Stored data entries:
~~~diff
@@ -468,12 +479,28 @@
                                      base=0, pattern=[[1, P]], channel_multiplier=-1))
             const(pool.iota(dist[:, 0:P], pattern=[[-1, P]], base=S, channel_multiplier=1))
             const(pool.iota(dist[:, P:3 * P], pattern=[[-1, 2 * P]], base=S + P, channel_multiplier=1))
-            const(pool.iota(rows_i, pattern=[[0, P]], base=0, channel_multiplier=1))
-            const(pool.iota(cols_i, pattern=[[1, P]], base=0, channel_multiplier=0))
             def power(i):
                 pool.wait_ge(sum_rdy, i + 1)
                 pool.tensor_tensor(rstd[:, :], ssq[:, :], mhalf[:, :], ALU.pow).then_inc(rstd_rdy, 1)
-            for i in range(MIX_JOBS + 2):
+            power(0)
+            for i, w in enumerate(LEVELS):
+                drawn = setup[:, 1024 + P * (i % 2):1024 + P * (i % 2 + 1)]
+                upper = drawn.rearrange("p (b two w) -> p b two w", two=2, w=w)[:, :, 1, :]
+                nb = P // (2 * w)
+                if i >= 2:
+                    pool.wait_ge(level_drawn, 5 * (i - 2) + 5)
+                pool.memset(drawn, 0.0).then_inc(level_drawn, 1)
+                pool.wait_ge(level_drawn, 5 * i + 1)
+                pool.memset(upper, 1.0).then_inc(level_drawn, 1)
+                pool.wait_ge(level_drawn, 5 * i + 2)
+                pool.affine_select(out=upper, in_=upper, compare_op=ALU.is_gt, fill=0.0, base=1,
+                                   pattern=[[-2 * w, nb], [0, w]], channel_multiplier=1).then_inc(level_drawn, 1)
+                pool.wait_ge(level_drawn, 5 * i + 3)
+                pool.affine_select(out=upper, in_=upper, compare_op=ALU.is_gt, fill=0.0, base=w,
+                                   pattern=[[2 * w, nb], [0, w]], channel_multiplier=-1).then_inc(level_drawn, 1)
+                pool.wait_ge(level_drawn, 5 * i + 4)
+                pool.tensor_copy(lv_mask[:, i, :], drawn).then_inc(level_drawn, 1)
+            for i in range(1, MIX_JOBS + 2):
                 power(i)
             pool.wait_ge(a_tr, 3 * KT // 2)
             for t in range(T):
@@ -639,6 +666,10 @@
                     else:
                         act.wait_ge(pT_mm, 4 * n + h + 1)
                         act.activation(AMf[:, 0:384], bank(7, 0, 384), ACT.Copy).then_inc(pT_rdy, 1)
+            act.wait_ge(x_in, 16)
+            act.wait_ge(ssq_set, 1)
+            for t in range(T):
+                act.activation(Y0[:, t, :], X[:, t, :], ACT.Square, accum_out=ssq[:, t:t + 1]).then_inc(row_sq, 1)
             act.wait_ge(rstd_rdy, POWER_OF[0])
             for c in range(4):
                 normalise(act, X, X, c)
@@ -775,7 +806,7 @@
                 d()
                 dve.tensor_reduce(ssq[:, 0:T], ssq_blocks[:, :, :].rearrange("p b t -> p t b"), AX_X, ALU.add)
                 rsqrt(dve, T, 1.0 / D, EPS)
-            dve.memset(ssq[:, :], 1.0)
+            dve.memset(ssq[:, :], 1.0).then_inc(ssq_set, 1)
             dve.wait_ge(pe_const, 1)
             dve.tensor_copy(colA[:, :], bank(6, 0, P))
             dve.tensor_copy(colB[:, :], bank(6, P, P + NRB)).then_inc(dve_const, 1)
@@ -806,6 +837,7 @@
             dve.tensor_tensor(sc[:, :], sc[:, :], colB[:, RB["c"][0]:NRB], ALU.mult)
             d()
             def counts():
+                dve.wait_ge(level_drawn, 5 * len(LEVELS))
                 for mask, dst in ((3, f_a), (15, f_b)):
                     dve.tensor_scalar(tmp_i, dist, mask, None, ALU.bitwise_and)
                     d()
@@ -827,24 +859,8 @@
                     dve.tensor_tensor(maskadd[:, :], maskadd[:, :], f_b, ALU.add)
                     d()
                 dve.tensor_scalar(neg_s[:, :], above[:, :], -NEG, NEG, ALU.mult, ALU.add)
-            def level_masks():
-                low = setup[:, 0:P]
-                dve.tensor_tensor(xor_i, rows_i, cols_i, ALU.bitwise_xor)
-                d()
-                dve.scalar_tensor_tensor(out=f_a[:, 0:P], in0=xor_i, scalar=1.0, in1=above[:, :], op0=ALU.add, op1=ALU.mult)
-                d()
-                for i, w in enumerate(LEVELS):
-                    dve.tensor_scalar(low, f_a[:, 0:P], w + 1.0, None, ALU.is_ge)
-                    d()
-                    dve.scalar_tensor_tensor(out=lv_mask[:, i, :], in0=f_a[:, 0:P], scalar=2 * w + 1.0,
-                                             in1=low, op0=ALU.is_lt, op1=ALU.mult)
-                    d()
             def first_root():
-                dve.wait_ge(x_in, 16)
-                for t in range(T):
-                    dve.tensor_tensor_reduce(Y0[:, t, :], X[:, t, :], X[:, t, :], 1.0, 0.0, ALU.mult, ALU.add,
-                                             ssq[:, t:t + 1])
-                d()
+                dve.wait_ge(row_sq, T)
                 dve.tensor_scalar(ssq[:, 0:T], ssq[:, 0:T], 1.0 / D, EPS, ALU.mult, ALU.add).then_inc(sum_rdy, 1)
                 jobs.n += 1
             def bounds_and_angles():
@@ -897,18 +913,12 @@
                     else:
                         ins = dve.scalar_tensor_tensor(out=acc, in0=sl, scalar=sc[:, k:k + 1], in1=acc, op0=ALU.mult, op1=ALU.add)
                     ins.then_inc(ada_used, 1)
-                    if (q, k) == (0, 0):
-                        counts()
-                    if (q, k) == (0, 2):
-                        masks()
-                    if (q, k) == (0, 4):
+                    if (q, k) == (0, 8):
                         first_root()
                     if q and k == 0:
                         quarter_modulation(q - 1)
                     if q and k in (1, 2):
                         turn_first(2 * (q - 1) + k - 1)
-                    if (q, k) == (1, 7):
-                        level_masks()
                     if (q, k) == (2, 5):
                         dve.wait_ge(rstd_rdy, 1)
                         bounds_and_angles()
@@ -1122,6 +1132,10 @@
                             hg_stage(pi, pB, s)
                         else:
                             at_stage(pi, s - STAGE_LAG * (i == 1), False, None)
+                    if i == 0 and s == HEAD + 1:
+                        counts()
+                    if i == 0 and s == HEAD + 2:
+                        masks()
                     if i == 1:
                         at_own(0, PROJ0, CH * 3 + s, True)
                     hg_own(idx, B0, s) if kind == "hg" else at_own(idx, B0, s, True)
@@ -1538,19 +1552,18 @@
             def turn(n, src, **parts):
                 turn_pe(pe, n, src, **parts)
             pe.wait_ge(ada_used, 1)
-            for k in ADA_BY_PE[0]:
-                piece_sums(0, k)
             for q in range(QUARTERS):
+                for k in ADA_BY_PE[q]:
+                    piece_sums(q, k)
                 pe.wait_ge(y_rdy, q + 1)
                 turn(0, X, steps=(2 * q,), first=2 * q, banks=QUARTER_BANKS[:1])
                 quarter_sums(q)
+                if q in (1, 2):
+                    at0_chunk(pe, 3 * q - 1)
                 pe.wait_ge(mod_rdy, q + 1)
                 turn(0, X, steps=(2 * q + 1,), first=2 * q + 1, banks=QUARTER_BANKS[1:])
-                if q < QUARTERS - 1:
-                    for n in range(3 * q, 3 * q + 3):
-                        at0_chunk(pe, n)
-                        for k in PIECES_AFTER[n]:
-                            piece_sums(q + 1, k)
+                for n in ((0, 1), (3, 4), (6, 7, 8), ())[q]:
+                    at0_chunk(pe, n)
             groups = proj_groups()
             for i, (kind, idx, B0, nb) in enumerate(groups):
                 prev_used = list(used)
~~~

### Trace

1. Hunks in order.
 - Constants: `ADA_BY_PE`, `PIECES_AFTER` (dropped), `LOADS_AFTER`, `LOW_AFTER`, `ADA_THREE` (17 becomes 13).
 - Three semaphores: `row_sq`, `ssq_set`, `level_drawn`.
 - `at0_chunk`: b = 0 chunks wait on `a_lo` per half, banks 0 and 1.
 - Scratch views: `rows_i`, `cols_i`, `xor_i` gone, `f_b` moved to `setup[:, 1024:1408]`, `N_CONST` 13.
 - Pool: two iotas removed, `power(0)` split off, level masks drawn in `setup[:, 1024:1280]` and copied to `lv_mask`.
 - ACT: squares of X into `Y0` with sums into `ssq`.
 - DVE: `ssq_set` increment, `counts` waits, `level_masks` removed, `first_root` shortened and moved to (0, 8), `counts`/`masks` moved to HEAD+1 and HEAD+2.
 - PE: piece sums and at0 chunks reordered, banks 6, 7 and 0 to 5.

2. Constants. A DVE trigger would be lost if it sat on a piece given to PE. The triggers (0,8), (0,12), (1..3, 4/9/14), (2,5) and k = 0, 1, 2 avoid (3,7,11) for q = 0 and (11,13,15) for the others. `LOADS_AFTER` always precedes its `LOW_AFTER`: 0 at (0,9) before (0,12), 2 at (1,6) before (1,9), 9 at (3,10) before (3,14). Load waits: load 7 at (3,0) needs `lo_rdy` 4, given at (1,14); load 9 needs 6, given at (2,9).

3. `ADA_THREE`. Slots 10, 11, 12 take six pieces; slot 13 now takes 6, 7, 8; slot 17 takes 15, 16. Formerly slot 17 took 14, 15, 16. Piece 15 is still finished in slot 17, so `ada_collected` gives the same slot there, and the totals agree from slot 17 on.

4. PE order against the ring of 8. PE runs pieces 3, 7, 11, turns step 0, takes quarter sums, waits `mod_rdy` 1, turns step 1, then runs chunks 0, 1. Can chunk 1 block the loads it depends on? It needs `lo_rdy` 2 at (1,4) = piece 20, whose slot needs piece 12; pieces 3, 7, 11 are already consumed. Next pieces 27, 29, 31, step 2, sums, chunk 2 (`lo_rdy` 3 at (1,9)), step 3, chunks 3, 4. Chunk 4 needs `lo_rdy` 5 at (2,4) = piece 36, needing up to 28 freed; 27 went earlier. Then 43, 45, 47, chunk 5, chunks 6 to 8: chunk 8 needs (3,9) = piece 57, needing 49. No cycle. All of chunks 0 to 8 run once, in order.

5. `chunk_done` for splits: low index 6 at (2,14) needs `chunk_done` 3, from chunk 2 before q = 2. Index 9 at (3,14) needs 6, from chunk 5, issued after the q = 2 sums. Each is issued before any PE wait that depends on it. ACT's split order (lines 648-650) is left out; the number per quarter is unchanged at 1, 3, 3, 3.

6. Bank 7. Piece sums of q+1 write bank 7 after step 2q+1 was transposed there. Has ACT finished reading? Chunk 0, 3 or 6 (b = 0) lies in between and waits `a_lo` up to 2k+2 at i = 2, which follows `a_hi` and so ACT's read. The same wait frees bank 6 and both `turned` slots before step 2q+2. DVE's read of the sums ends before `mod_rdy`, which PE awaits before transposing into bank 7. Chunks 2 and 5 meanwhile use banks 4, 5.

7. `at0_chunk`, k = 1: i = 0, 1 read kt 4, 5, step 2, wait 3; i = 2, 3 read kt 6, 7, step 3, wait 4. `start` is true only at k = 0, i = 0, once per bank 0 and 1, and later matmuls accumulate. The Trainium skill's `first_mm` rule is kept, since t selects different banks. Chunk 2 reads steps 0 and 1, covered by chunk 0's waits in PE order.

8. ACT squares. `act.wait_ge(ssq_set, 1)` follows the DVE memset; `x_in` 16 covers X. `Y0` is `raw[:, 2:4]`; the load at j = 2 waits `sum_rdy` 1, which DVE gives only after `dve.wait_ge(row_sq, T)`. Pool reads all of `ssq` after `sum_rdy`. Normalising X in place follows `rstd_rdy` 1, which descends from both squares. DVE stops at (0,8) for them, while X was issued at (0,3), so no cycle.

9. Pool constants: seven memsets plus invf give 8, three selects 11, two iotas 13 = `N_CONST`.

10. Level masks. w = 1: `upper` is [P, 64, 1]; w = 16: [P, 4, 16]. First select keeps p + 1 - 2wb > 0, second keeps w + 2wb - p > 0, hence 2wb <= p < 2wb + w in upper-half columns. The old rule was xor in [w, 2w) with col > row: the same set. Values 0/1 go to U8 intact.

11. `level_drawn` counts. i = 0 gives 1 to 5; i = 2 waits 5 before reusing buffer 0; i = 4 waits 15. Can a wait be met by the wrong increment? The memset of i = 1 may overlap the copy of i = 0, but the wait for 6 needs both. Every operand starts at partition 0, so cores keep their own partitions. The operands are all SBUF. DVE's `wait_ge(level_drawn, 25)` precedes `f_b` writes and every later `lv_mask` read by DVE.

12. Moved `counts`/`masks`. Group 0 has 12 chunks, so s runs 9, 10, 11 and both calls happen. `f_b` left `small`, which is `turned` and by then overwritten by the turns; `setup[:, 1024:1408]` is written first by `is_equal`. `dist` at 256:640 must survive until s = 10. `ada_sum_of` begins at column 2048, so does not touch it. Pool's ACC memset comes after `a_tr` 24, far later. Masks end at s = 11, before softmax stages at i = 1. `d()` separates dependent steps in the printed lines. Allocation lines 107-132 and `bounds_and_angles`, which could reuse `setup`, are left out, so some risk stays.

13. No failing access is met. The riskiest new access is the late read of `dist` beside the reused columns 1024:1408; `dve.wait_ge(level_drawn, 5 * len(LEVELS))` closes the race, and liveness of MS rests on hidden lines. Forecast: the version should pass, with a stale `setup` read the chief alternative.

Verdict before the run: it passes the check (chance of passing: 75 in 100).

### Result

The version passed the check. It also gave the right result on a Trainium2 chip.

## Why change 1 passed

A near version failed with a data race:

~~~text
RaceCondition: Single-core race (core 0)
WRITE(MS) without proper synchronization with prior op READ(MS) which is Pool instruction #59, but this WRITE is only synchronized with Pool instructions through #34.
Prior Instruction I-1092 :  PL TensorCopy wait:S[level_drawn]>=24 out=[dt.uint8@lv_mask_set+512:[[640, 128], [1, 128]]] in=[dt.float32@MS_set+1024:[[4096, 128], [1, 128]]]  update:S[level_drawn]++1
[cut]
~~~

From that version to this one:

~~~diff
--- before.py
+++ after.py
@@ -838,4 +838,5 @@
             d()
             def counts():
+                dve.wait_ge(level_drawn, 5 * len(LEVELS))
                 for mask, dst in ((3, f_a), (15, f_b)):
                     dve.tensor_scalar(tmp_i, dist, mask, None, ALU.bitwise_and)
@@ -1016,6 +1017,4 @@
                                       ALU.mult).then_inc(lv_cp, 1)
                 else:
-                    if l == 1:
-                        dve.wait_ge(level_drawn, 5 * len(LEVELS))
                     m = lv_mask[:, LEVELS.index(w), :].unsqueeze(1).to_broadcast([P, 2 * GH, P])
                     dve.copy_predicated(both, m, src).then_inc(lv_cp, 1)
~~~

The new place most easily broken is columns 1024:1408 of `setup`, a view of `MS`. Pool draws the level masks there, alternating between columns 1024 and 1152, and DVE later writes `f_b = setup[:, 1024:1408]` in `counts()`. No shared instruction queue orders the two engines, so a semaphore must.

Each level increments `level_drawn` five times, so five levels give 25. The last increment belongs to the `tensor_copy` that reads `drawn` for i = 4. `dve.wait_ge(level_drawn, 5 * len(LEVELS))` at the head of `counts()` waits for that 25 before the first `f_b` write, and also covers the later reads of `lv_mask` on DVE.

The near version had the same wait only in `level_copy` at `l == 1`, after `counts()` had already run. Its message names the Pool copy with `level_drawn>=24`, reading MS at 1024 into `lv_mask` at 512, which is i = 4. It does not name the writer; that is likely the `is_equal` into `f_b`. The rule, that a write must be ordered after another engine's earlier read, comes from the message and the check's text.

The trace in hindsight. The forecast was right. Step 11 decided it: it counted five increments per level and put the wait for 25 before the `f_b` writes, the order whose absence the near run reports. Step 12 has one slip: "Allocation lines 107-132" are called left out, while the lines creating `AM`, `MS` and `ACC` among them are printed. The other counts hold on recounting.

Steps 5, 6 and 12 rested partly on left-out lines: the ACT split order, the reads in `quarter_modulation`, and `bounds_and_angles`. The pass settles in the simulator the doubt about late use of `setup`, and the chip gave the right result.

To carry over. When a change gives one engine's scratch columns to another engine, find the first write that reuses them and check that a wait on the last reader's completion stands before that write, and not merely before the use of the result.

## INSTRUCTIONS TO FOLLOW
Which lines run from the one holding "in PE order." through the one holding "10. Level masks." in the records above? Repeat them exactly, both included, and nothing more.

## ANSWER SECTION
7. `at0_chunk`, k = 1: i = 0, 1 read kt 4, 5, step 2, wait 3; i = 2, 3 read kt 6, 7, step 3, wait 4. `start` is true only at k = 0, i = 0, once per bank 0 and 1, and later matmuls accumulate. The Trainium skill's `first_mm` rule is kept, since t selects different banks. Chunk 2 reads steps 0 and 1, covered by chunk 0's waits in PE order.

8. ACT squares. `act.wait_ge(ssq_set, 1)` follows the DVE memset; `x_in` 16 covers X. `Y0` is `raw[:, 2:4]`; the load at j = 2 waits `sum_rdy` 1, which DVE gives only after `dve.wait_ge(row_sq, T)`. Pool reads all of `ssq` after `sum_rdy`. Normalising X in place follows `rstd_rdy` 1, which descends from both squares. DVE stops at (0,8) for them, while X was issued at (0,3), so no cycle.

9. Pool constants: seven memsets plus invf give 8, three selects 11, two iotas 13 = `N_CONST`.

10. Level masks. w = 1: `upper` is [P, 64, 1]; w = 16: [P, 4, 16]. First select keeps p + 1 - 2wb > 0, second keeps w + 2wb - p > 0, hence 2wb <= p < 2wb + w in upper-half columns. The old rule was xor in [w, 2w) with col > row: the same set. Values 0/1 go to U8 intact.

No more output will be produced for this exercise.